**ACTIVITY**
Where the word "both" occurs in a line of the listing below, copy that line.

**DATA EXCERPTS**
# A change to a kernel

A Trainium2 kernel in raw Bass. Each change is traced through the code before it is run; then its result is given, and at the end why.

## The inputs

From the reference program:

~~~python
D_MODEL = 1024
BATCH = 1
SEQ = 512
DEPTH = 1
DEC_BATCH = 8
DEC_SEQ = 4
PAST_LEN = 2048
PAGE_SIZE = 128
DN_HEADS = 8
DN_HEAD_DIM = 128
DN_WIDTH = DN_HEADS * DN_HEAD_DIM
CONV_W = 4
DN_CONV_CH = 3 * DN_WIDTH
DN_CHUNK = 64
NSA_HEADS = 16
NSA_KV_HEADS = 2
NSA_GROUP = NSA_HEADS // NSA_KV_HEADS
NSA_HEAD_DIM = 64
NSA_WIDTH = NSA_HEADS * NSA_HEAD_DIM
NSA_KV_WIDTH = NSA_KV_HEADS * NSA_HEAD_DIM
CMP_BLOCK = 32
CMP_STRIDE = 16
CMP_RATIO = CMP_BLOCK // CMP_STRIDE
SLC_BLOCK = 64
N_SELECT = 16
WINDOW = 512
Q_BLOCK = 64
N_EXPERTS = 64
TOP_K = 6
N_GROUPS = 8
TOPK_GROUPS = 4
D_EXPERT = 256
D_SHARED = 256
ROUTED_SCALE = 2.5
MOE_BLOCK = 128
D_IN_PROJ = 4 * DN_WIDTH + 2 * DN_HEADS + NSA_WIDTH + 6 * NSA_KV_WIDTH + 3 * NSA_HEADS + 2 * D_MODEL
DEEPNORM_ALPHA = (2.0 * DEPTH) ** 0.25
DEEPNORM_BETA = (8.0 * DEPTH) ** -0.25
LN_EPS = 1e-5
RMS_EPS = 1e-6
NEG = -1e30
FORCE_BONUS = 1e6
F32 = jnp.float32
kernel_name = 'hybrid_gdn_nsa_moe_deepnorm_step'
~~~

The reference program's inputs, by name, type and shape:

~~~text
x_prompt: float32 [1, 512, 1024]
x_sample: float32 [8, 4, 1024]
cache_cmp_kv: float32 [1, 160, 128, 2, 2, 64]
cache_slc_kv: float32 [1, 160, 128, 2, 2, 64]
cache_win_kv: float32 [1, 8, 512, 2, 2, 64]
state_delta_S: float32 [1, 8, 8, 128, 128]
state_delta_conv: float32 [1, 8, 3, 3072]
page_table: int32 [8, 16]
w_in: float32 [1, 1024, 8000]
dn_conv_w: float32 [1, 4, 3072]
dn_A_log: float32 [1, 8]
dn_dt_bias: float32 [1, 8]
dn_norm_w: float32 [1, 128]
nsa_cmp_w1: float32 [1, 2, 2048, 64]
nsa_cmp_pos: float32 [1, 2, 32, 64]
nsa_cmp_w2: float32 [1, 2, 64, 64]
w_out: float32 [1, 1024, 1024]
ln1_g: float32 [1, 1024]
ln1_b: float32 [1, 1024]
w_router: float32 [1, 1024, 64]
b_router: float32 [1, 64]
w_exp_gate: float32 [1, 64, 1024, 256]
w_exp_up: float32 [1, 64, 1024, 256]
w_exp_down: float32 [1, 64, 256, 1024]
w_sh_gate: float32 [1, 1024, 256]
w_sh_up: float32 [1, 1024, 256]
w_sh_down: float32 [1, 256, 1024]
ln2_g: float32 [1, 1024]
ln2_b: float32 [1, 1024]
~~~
...
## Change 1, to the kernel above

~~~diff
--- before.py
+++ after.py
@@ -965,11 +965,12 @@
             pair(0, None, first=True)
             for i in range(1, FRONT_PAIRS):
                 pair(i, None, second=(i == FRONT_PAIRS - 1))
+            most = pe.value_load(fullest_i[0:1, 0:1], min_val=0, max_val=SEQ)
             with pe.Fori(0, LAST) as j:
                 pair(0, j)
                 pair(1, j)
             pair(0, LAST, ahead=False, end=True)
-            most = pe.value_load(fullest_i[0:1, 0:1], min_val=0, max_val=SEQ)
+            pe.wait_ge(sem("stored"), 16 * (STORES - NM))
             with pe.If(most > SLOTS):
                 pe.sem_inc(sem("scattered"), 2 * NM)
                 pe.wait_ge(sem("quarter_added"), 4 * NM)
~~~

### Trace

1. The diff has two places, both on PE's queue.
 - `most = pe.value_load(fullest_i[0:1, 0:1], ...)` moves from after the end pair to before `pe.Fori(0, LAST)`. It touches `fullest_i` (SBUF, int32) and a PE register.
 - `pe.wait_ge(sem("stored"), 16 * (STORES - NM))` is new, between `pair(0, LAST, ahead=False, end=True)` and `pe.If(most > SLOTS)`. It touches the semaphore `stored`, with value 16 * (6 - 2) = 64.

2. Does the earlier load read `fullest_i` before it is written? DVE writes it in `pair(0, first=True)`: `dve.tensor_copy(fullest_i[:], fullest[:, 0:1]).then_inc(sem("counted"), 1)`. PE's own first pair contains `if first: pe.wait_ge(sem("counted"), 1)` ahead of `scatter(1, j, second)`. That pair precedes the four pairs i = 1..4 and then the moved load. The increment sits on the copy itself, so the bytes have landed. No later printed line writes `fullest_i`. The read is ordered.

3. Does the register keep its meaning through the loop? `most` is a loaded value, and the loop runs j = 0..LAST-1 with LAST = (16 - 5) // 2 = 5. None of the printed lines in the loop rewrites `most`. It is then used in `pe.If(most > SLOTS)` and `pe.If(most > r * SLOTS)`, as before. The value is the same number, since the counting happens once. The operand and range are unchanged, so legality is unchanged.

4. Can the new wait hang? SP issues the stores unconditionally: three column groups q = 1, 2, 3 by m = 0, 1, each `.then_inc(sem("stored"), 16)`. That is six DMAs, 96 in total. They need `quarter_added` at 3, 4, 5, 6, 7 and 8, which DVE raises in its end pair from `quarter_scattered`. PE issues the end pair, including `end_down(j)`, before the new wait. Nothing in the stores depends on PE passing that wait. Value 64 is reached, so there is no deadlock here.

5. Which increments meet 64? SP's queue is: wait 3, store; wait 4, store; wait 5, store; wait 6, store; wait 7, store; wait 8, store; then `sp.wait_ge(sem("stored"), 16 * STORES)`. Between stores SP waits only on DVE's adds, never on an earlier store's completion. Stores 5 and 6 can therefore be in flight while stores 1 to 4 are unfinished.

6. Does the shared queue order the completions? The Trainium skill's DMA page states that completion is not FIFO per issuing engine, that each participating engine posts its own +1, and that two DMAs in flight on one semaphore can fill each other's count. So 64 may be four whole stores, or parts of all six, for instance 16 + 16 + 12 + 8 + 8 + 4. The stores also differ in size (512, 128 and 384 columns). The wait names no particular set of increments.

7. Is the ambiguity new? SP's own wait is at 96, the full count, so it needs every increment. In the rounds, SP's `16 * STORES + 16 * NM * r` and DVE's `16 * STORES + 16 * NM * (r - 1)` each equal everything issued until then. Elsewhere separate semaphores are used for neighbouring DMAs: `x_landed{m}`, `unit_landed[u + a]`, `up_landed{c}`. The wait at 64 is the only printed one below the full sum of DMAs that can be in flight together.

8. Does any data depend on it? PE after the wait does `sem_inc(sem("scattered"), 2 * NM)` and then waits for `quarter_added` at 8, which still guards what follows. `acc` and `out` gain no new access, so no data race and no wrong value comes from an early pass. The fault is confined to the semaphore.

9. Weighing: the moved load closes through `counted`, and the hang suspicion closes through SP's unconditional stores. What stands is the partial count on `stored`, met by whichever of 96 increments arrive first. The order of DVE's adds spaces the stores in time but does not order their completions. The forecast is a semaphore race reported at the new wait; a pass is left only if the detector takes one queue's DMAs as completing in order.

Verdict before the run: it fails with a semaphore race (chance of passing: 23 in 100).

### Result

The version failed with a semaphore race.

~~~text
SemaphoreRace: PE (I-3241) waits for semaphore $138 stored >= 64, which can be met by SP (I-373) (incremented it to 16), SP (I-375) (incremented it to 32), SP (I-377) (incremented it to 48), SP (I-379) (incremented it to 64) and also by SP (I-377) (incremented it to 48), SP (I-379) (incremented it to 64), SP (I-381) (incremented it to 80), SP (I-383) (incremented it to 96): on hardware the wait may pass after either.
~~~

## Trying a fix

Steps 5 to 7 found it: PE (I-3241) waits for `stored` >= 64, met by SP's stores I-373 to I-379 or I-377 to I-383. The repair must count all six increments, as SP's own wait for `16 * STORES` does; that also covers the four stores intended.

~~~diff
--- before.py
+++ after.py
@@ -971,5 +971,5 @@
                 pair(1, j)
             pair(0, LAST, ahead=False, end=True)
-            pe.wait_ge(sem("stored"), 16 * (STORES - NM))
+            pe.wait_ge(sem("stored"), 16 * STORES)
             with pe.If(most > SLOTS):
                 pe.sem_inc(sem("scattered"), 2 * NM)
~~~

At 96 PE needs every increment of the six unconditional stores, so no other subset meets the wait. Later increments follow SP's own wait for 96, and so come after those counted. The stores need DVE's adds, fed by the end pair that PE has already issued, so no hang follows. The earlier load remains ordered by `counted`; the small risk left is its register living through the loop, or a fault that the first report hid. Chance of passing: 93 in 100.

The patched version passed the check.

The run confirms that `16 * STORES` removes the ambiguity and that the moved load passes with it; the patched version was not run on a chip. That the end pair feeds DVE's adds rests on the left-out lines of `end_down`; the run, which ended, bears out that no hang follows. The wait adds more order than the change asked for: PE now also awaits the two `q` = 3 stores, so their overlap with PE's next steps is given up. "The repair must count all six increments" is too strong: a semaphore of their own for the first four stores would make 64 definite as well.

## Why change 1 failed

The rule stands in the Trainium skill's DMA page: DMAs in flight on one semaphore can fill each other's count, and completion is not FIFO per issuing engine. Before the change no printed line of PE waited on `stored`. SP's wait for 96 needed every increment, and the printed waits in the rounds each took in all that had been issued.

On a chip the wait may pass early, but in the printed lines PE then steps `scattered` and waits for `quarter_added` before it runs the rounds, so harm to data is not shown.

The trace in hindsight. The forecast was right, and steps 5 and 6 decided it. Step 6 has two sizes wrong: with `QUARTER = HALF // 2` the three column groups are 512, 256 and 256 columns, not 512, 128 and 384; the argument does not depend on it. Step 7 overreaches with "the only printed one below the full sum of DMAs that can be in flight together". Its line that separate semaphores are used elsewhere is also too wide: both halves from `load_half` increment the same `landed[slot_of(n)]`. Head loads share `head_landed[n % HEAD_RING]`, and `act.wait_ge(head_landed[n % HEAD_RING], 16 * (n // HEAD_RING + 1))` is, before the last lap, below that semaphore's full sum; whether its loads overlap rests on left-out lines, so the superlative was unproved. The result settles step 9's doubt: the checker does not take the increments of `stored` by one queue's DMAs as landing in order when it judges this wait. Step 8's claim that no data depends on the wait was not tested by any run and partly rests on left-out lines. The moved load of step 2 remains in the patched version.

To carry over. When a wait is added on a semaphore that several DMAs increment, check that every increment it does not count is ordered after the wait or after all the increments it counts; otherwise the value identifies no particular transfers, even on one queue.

**ANSWER SECTION**
1. The diff has two places, both on PE's queue.
The trace in hindsight. The forecast was right, and steps 5 and 6 decided it. Step 6 has two sizes wrong: with `QUARTER = HALF // 2` the three column groups are 512, 256 and 256 columns, not 512, 128 and 384; the argument does not depend on it. Step 7 overreaches with "the only printed one below the full sum of DMAs that can be in flight together". Its line that separate semaphores are used elsewhere is also too wide: both halves from `load_half` increment the same `landed[slot_of(n)]`. Head loads share `head_landed[n % HEAD_RING]`, and `act.wait_ge(head_landed[n % HEAD_RING], 16 * (n // HEAD_RING + 1))` is, before the last lap, below that semaphore's full sum; whether its loads overlap rests on left-out lines, so the superlative was unproved. The result settles step 9's doubt: the checker does not take the increments of `stored` by one queue's DMAs as landing in order when it judges this wait. Step 8's claim that no data depends on the wait was not tested by any run and partly rests on left-out lines. The moved load of step 2 remains in the patched version.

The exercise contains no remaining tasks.